-- Opening Marker --

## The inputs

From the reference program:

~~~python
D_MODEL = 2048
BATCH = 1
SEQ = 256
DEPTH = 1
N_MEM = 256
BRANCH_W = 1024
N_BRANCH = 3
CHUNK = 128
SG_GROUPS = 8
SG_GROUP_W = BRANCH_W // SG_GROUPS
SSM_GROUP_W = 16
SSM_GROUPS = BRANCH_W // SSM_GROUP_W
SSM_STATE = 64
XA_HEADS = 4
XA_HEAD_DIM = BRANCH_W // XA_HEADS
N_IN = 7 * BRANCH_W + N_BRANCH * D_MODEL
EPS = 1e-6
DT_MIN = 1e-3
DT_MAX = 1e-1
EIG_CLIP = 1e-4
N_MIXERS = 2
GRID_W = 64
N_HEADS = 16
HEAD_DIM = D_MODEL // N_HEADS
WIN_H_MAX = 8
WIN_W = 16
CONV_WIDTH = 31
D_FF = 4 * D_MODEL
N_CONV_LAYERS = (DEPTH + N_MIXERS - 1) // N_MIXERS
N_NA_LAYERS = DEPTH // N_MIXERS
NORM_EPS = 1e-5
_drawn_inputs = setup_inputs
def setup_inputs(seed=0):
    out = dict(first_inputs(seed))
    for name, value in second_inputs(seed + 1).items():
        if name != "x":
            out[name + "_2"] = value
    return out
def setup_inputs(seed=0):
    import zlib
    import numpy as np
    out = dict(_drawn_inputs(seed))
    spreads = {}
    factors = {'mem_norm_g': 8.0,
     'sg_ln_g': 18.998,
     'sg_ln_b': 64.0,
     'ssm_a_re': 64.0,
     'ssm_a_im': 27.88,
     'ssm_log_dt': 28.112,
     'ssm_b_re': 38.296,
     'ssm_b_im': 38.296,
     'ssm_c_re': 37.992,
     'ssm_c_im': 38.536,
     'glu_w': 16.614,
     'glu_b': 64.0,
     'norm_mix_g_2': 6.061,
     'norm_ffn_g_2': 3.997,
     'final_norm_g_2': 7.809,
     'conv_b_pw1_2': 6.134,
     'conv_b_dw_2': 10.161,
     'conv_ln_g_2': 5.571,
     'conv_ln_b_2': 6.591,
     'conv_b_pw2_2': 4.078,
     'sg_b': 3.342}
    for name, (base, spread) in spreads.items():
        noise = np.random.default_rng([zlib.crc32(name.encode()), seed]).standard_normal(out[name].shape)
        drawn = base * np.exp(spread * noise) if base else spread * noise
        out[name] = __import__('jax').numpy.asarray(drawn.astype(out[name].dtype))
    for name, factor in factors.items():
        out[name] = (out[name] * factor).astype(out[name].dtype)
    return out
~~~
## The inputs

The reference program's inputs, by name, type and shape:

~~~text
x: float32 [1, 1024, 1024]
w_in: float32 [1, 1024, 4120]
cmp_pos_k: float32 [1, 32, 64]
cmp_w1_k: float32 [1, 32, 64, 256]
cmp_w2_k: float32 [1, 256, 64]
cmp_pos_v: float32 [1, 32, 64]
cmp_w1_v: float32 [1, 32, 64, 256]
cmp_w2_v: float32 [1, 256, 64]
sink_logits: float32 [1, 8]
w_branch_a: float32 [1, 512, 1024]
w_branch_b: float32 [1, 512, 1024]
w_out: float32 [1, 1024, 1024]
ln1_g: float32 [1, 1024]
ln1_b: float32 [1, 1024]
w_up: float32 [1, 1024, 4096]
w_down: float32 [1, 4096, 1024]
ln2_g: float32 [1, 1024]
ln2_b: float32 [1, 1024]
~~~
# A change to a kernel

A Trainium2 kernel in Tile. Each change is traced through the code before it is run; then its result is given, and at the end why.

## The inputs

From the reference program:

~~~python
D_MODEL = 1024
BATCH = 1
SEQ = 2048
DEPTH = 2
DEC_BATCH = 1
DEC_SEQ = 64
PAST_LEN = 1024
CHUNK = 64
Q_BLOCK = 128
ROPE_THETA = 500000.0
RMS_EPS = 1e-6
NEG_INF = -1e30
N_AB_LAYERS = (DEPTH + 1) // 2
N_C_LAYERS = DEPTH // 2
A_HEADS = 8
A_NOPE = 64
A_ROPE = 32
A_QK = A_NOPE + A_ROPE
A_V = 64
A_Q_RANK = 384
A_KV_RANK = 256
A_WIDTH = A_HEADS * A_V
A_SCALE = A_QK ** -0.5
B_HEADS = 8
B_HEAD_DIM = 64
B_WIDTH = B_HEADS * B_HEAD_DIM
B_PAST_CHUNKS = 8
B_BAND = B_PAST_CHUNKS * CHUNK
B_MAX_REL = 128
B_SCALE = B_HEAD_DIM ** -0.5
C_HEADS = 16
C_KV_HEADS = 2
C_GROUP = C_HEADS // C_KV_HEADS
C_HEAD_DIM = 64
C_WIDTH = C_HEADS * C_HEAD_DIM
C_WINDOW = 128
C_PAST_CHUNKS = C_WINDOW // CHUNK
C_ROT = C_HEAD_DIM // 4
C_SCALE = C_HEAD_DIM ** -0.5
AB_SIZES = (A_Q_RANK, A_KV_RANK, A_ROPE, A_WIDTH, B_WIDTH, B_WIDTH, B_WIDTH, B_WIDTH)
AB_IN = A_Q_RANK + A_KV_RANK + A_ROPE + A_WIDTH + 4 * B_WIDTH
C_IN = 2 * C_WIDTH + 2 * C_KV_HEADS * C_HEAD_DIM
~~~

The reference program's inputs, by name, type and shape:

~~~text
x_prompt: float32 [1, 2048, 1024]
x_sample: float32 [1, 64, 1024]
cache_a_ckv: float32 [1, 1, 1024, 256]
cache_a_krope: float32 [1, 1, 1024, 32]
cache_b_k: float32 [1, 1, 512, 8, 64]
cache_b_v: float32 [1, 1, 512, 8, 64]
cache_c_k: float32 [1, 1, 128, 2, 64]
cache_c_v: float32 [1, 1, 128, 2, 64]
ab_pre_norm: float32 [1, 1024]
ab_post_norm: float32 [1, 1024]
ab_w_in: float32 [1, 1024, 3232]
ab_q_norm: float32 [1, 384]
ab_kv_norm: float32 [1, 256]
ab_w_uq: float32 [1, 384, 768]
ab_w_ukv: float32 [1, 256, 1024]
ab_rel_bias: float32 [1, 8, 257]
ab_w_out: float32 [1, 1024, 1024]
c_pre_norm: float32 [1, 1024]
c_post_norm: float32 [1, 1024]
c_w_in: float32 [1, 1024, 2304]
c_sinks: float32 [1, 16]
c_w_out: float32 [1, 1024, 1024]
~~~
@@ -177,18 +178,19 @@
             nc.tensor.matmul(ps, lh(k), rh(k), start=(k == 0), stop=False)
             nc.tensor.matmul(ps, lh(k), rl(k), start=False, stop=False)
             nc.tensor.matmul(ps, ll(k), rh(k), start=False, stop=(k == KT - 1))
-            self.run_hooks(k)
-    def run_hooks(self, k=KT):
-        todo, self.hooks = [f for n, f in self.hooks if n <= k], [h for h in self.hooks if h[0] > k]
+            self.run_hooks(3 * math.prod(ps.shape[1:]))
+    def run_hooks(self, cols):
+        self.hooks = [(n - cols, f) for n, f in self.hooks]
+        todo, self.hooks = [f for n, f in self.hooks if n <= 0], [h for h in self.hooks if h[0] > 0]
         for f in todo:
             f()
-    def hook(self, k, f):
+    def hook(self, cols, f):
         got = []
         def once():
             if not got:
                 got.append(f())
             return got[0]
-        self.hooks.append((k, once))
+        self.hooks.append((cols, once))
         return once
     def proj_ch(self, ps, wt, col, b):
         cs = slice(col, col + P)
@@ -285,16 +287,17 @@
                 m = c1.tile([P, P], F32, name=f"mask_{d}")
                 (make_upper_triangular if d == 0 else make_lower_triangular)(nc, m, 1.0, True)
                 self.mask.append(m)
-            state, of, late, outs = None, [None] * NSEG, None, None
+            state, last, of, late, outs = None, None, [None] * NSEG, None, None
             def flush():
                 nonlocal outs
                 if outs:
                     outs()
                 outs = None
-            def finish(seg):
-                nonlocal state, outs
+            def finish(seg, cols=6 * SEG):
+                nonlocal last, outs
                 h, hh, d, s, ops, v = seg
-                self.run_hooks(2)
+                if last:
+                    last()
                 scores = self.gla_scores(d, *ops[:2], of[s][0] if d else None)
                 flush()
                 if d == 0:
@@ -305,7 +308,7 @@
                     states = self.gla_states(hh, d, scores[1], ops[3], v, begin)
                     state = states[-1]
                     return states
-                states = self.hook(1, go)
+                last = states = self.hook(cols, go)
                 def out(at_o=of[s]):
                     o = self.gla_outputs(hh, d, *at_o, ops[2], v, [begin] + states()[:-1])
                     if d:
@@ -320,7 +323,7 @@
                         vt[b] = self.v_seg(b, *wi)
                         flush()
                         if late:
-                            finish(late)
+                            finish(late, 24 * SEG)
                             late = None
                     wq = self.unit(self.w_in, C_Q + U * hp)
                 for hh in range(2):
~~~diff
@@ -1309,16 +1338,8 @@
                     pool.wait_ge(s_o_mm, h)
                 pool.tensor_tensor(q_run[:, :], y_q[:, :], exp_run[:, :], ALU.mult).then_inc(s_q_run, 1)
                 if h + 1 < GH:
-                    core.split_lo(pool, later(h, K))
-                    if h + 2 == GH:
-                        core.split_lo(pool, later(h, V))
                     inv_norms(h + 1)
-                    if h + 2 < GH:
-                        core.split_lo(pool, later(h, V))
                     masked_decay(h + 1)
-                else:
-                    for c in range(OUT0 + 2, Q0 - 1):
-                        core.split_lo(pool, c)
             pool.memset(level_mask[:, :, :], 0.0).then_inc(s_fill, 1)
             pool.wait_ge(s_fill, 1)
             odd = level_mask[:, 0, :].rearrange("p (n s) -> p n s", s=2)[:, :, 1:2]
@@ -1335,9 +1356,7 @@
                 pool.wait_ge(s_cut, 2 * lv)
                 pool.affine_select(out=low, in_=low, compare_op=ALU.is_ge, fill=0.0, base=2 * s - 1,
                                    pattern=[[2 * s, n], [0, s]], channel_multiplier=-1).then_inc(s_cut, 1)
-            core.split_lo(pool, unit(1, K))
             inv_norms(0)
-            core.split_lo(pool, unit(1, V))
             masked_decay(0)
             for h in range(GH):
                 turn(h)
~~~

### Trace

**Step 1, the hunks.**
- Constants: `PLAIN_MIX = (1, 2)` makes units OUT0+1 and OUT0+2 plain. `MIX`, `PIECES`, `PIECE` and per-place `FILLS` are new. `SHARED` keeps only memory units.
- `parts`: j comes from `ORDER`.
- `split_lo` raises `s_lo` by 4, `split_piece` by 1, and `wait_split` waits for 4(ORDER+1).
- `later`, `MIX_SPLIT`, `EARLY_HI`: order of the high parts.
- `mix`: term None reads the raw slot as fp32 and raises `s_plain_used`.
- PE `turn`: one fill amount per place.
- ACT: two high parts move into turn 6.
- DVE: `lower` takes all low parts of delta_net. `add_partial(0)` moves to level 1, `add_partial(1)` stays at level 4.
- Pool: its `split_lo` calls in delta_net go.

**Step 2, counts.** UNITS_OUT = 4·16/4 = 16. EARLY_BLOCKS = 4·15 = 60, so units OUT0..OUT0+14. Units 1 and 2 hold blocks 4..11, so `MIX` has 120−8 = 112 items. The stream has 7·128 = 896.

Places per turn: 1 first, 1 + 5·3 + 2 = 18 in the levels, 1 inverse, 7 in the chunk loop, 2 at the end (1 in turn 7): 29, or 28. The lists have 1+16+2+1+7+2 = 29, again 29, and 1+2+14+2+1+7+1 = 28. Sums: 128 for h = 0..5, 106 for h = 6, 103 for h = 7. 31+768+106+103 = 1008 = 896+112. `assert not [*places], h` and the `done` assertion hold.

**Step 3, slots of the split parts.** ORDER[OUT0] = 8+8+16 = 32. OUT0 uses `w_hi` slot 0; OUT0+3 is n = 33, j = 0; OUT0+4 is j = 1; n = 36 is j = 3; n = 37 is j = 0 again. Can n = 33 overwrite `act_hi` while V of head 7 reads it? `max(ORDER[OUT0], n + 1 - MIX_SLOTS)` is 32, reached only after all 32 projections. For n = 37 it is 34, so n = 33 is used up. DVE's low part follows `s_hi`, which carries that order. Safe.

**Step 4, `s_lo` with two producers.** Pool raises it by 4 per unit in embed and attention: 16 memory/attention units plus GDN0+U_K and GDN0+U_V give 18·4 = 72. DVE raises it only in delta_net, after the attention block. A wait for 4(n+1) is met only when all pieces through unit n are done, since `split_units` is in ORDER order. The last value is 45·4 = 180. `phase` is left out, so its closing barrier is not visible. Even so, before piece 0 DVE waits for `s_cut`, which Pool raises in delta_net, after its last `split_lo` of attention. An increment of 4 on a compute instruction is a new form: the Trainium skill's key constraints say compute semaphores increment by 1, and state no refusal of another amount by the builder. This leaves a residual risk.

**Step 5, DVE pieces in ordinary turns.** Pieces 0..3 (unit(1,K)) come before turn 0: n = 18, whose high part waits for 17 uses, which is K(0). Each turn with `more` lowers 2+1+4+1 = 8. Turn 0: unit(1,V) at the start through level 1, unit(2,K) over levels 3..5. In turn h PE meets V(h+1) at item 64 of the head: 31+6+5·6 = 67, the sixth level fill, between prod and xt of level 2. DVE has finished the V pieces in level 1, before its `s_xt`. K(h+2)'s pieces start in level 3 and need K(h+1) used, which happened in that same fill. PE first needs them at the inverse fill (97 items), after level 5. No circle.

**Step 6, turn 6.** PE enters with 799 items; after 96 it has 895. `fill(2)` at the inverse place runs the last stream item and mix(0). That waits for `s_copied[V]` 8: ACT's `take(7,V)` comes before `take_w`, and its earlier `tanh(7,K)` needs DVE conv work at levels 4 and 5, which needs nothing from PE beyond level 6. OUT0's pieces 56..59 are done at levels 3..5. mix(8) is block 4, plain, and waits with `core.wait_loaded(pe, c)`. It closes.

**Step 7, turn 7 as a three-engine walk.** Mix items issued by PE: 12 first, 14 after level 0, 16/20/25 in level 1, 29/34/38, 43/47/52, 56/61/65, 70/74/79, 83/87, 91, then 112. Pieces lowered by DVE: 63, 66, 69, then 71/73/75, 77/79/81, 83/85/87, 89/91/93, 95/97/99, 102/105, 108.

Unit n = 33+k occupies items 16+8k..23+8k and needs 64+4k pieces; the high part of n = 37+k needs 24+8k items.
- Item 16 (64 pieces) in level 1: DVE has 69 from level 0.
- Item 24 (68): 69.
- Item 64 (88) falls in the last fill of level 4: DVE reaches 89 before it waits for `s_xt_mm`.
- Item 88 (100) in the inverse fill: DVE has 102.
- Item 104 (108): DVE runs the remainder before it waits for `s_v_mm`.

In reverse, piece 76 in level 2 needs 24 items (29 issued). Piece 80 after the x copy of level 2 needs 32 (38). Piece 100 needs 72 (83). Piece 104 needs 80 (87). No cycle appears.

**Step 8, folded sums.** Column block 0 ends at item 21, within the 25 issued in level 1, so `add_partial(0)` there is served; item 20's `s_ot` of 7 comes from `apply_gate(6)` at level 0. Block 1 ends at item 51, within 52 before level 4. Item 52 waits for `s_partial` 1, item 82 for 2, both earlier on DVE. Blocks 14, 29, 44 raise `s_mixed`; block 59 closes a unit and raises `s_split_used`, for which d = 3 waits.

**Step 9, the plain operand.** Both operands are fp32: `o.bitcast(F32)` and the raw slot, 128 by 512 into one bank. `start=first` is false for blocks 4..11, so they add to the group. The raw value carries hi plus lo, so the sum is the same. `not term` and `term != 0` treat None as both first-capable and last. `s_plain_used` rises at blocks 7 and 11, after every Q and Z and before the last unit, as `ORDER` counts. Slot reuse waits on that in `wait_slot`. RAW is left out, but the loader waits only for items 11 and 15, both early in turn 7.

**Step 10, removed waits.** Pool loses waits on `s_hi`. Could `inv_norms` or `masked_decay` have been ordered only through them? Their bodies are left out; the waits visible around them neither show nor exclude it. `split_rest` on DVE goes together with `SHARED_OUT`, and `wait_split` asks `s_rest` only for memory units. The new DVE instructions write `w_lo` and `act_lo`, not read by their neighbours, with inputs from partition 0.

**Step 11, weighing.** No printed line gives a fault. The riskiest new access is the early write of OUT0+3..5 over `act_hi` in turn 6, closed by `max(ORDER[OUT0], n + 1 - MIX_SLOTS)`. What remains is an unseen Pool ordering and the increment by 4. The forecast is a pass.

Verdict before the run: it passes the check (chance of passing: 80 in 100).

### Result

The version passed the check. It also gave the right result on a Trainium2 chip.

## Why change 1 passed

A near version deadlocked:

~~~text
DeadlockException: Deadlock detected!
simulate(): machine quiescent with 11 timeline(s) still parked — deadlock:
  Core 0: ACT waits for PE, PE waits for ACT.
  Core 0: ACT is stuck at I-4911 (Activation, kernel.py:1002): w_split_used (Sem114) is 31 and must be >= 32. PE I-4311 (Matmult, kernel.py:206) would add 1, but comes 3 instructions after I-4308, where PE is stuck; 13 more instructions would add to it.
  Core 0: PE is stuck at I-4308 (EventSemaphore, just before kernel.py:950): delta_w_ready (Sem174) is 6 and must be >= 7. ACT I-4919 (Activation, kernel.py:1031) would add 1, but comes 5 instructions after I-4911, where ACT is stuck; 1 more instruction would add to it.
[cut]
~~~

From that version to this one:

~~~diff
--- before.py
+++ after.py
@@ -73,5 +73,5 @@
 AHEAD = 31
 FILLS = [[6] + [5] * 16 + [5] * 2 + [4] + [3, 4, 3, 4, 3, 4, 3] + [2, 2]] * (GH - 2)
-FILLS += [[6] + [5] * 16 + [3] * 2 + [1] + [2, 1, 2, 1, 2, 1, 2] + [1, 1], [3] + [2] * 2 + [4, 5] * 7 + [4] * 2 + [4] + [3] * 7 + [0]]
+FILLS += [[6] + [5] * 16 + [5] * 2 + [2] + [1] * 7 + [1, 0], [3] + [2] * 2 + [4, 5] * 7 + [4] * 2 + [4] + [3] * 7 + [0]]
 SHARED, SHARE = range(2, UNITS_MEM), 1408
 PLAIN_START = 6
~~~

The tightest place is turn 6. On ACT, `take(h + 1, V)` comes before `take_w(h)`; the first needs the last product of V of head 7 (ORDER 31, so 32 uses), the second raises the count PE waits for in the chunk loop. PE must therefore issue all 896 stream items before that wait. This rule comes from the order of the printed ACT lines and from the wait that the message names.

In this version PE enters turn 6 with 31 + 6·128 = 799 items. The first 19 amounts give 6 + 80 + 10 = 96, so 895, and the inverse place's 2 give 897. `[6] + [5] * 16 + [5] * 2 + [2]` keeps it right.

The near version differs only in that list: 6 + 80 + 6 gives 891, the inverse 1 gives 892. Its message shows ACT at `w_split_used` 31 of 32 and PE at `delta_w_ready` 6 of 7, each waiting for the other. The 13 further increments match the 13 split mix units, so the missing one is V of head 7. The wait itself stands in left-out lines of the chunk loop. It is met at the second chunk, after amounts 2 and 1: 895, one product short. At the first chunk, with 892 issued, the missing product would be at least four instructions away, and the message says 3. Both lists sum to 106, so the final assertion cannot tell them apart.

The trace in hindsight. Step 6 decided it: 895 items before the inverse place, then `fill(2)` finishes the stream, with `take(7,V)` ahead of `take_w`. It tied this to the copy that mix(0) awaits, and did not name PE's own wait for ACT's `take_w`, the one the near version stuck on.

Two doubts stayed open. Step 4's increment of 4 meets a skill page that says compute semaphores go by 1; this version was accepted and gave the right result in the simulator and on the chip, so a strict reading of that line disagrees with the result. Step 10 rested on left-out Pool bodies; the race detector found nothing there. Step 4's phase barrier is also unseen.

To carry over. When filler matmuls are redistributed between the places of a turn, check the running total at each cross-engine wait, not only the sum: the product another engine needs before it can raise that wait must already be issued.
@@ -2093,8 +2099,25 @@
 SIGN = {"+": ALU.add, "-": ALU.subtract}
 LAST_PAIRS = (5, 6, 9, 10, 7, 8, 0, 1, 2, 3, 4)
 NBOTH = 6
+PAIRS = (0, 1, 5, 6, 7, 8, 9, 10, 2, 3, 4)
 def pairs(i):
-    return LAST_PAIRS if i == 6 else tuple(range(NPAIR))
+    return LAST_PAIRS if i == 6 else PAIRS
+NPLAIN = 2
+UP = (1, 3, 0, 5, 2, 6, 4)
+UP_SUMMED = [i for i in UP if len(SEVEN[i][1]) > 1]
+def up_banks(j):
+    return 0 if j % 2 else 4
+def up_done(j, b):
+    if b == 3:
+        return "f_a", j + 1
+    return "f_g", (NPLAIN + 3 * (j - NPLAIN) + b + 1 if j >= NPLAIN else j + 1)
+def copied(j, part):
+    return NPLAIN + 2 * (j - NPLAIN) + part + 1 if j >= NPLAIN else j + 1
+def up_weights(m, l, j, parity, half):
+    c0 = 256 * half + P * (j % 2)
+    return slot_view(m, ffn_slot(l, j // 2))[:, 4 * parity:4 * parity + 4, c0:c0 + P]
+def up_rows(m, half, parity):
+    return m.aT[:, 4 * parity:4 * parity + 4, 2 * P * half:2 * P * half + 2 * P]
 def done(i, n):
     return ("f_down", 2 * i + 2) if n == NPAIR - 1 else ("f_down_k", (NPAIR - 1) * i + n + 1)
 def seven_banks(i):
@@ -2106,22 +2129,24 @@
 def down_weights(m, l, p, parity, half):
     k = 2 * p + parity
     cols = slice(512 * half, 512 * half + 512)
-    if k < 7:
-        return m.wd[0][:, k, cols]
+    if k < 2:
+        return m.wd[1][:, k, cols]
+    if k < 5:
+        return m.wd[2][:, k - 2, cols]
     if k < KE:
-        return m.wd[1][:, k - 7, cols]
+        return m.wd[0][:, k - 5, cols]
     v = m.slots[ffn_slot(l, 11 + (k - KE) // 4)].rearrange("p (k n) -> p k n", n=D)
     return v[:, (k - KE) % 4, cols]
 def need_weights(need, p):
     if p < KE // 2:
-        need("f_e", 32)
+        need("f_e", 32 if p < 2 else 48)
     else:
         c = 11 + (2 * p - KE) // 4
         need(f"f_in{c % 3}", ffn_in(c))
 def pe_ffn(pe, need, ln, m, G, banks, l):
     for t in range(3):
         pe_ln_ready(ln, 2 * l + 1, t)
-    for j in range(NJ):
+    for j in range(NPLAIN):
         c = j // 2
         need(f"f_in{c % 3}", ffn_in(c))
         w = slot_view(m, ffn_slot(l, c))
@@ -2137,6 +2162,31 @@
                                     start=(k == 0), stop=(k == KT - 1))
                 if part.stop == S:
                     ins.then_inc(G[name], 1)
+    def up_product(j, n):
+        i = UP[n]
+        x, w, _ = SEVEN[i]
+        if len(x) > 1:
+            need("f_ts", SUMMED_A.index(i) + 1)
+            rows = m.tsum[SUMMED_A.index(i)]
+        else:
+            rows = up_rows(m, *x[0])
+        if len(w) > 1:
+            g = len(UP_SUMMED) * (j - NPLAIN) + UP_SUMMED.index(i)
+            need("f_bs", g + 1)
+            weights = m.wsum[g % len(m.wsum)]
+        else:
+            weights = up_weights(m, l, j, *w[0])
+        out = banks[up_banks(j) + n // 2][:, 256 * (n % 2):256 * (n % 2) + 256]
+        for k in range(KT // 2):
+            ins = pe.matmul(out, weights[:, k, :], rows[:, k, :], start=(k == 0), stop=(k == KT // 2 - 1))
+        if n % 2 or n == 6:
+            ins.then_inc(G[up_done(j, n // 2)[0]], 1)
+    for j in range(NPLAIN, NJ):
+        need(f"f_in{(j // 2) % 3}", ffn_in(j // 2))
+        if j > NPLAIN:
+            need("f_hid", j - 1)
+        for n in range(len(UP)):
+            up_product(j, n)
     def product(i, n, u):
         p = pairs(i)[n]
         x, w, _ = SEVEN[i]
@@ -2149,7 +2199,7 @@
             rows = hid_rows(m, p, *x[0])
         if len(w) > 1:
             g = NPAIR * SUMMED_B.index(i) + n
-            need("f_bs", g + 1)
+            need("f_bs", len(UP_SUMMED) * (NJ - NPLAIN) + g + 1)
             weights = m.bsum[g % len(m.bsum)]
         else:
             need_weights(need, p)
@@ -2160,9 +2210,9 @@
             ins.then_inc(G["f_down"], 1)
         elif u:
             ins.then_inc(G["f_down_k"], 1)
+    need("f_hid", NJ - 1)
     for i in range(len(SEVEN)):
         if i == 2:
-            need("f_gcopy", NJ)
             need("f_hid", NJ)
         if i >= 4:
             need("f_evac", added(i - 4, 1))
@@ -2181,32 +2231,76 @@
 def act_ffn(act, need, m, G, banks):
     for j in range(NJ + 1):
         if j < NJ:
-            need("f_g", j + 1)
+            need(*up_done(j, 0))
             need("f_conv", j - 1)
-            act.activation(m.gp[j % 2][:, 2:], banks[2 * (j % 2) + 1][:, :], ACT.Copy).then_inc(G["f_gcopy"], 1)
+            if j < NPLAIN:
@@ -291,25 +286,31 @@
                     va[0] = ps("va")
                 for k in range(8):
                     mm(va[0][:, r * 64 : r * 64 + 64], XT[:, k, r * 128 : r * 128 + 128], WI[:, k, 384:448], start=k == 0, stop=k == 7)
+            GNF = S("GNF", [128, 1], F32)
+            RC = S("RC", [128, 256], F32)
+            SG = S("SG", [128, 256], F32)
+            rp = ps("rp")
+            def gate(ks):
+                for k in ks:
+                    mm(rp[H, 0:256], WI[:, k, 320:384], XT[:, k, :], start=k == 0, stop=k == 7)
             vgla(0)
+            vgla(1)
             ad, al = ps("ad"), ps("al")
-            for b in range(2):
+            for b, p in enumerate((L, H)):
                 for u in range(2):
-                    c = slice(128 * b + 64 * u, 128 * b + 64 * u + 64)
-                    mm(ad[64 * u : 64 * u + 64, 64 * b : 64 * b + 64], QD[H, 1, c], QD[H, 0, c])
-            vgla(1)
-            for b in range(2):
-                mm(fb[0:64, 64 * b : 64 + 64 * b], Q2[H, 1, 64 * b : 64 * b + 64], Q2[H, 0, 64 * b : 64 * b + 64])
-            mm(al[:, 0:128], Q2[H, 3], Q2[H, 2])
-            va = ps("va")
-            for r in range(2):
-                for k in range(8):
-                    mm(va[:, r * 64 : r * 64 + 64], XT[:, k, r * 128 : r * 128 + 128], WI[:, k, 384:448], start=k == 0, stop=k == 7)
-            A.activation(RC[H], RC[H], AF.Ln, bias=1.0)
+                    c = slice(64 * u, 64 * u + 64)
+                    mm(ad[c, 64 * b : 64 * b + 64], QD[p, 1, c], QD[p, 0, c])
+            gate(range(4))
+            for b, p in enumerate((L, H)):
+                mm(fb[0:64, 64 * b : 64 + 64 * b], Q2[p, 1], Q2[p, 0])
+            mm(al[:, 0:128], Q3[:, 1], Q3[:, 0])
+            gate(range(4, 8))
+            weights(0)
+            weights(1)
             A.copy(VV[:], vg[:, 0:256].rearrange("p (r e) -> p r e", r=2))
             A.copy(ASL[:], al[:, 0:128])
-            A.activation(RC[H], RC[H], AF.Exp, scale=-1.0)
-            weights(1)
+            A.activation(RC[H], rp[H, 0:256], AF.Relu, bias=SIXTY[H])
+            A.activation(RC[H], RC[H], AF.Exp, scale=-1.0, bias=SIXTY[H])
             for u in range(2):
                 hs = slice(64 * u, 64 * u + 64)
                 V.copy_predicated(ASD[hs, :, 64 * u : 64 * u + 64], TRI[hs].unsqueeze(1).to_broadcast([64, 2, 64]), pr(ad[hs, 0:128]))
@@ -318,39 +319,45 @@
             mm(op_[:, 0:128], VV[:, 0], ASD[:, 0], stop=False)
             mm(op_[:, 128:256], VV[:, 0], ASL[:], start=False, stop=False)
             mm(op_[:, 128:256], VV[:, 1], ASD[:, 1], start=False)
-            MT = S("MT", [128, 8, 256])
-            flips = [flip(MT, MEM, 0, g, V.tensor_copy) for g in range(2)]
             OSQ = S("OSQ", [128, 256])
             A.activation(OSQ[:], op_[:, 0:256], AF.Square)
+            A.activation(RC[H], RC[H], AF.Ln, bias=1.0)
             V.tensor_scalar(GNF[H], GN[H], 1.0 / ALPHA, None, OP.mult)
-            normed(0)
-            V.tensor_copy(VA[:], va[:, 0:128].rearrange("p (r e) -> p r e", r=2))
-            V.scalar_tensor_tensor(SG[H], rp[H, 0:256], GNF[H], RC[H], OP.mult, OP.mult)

-- Closing Marker --

WORK REQUEST =>
Copy the stretch of the records above that runs from the line with "- Item 64 (88)" through the line with "In reverse, piece". Both end lines belong in the copy, and nothing else does.

OUTPUT OF THE TASK =>
- Item 64 (88) falls in the last fill of level 4: DVE reaches 89 before it waits for `s_xt_mm`.
- Item 88 (100) in the inverse fill: DVE has 102.
- Item 104 (108): DVE runs the remainder before it waits for `s_v_mm`.

In reverse, piece 76 in level 2 needs 24 items (29 issued). Piece 80 after the x copy of level 2 needs 32 (38). Piece 100 needs 72 (83). Piece 104 needs 80 (87). No cycle appears.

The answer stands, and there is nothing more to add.